(YOUR OBJECTIVE)
Which lines in the records below include the word "mult"? Report each of them in full.

(DATA SHOWN)
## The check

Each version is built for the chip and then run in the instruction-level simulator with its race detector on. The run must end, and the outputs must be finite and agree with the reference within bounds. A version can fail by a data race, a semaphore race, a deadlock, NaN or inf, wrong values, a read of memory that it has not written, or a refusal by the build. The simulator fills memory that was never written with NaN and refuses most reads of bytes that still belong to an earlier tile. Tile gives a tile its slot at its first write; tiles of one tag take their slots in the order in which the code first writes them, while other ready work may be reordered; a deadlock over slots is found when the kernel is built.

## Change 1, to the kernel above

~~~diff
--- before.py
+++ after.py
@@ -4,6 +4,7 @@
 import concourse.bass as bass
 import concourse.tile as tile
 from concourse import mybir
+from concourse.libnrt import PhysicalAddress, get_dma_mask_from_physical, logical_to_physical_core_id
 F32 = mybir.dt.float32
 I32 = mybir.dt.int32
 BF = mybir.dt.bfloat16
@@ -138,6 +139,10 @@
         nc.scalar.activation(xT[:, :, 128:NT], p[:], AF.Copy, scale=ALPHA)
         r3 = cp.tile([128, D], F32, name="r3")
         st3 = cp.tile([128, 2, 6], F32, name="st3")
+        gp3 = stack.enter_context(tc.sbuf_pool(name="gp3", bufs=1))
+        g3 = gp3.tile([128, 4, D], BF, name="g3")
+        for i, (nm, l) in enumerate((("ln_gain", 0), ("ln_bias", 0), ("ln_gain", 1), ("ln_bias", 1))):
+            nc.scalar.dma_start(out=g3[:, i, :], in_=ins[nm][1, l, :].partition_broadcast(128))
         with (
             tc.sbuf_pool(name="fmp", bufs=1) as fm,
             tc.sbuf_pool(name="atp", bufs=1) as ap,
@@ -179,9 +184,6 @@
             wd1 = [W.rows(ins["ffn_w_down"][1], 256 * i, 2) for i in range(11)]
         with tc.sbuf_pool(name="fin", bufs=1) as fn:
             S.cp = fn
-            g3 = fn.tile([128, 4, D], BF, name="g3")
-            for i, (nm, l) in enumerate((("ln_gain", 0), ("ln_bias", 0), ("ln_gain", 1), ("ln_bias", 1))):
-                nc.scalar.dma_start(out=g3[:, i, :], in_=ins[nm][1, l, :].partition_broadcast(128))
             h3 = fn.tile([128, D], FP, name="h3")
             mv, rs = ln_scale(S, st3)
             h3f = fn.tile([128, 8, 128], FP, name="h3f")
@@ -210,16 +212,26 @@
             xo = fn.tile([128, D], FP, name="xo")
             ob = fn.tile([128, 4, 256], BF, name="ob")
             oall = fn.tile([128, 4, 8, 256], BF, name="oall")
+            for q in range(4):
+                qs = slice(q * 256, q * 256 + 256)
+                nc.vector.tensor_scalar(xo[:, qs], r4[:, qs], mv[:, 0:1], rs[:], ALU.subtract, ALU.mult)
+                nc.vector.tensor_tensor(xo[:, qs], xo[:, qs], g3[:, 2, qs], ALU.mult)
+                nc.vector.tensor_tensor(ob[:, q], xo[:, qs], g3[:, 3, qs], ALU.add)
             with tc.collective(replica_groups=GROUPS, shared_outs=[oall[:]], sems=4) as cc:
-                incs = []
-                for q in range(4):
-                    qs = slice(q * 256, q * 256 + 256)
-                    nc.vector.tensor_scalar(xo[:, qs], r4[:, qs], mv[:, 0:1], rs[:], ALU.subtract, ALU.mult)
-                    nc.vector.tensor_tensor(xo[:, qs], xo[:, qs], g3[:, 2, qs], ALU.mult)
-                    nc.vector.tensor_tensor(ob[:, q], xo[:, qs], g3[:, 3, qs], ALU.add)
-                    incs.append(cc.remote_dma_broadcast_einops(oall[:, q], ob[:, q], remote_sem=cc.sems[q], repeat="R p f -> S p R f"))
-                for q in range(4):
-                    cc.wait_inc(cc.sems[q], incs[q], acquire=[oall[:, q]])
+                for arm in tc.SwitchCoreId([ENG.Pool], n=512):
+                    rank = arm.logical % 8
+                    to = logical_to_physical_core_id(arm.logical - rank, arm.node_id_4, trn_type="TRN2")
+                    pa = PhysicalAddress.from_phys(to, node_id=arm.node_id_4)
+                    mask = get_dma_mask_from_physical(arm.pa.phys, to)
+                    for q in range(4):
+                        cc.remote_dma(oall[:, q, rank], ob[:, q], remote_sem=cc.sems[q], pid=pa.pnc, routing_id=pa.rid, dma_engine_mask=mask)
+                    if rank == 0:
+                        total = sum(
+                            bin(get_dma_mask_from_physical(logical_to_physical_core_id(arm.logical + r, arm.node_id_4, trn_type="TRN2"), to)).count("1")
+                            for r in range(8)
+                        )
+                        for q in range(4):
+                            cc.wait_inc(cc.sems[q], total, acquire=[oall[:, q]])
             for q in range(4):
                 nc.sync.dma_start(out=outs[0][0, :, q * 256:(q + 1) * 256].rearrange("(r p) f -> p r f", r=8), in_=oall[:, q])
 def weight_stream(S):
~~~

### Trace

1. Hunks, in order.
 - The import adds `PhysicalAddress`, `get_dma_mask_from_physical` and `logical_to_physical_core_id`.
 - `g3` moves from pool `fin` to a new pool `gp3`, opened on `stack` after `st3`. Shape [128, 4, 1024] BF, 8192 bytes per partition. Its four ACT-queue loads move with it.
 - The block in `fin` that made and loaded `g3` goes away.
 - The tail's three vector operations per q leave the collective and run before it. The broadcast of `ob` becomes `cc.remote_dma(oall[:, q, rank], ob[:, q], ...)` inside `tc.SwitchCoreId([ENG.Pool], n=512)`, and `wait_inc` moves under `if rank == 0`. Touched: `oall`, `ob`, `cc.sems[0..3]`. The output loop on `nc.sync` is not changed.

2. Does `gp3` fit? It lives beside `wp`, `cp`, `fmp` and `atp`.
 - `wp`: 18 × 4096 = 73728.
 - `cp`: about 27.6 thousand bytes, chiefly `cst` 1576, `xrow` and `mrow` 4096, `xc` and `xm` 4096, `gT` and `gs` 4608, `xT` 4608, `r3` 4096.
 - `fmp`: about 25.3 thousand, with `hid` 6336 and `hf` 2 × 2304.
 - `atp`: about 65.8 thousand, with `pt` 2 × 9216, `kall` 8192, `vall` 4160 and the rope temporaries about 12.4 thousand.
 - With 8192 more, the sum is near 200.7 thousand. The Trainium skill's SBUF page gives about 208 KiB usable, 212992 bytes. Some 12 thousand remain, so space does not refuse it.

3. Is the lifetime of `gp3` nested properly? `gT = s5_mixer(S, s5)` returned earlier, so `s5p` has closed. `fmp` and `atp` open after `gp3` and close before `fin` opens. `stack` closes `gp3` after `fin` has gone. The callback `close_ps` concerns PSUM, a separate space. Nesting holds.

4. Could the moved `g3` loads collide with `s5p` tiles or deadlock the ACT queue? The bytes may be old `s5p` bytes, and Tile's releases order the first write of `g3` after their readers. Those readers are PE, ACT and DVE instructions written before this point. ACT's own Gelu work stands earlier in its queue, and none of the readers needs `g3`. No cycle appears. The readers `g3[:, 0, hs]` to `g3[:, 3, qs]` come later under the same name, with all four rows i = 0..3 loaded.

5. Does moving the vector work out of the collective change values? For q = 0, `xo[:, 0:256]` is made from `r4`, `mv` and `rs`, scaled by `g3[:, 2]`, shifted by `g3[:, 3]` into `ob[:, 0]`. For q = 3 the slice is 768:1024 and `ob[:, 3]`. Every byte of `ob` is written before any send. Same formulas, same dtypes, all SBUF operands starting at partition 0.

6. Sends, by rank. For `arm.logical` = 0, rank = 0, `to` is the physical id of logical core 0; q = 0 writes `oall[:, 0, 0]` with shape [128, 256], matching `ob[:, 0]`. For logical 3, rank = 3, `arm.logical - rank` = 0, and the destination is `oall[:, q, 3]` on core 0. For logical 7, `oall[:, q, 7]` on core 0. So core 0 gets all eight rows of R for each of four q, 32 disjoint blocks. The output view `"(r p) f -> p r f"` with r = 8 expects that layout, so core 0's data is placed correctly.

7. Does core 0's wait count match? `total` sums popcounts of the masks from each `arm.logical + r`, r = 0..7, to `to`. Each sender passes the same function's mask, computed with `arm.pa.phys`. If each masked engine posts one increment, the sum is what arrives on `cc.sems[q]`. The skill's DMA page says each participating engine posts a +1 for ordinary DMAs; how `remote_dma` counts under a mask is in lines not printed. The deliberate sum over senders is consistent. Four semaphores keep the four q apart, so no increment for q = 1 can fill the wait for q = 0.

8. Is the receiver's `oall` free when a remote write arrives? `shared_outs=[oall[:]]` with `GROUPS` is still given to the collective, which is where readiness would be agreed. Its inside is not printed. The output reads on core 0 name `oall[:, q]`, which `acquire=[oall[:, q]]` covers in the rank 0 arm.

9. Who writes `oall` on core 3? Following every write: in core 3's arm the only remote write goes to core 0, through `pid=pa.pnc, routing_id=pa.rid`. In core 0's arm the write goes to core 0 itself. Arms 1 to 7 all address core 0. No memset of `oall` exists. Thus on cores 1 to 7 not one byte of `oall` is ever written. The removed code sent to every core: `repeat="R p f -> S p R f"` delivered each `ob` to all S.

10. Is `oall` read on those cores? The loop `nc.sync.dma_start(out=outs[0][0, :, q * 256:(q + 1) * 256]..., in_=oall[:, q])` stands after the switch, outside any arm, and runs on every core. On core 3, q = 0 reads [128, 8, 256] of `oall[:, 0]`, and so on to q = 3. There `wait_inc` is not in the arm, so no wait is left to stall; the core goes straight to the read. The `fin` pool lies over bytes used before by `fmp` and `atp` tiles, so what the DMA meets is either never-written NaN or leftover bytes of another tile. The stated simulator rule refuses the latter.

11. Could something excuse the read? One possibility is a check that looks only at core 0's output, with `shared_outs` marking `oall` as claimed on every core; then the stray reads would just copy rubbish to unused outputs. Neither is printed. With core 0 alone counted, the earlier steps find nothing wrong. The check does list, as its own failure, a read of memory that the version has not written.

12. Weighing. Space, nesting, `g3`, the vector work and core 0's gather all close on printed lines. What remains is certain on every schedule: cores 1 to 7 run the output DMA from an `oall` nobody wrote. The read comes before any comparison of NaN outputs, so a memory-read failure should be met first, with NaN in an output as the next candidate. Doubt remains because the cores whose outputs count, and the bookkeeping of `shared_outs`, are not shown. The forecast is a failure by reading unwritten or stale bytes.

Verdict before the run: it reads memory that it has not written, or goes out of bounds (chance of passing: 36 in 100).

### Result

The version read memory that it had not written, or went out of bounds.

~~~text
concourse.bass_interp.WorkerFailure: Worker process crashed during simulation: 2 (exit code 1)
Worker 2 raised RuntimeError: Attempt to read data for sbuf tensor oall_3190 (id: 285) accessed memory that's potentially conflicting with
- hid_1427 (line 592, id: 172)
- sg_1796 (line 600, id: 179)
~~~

(TASK ANSWER)
+                nc.vector.tensor_scalar(xo[:, qs], r4[:, qs], mv[:, 0:1], rs[:], ALU.subtract, ALU.mult)
+                nc.vector.tensor_tensor(xo[:, qs], xo[:, qs], g3[:, 2, qs], ALU.mult)
-                    nc.vector.tensor_scalar(xo[:, qs], r4[:, qs], mv[:, 0:1], rs[:], ALU.subtract, ALU.mult)
-                    nc.vector.tensor_tensor(xo[:, qs], xo[:, qs], g3[:, 2, qs], ALU.mult)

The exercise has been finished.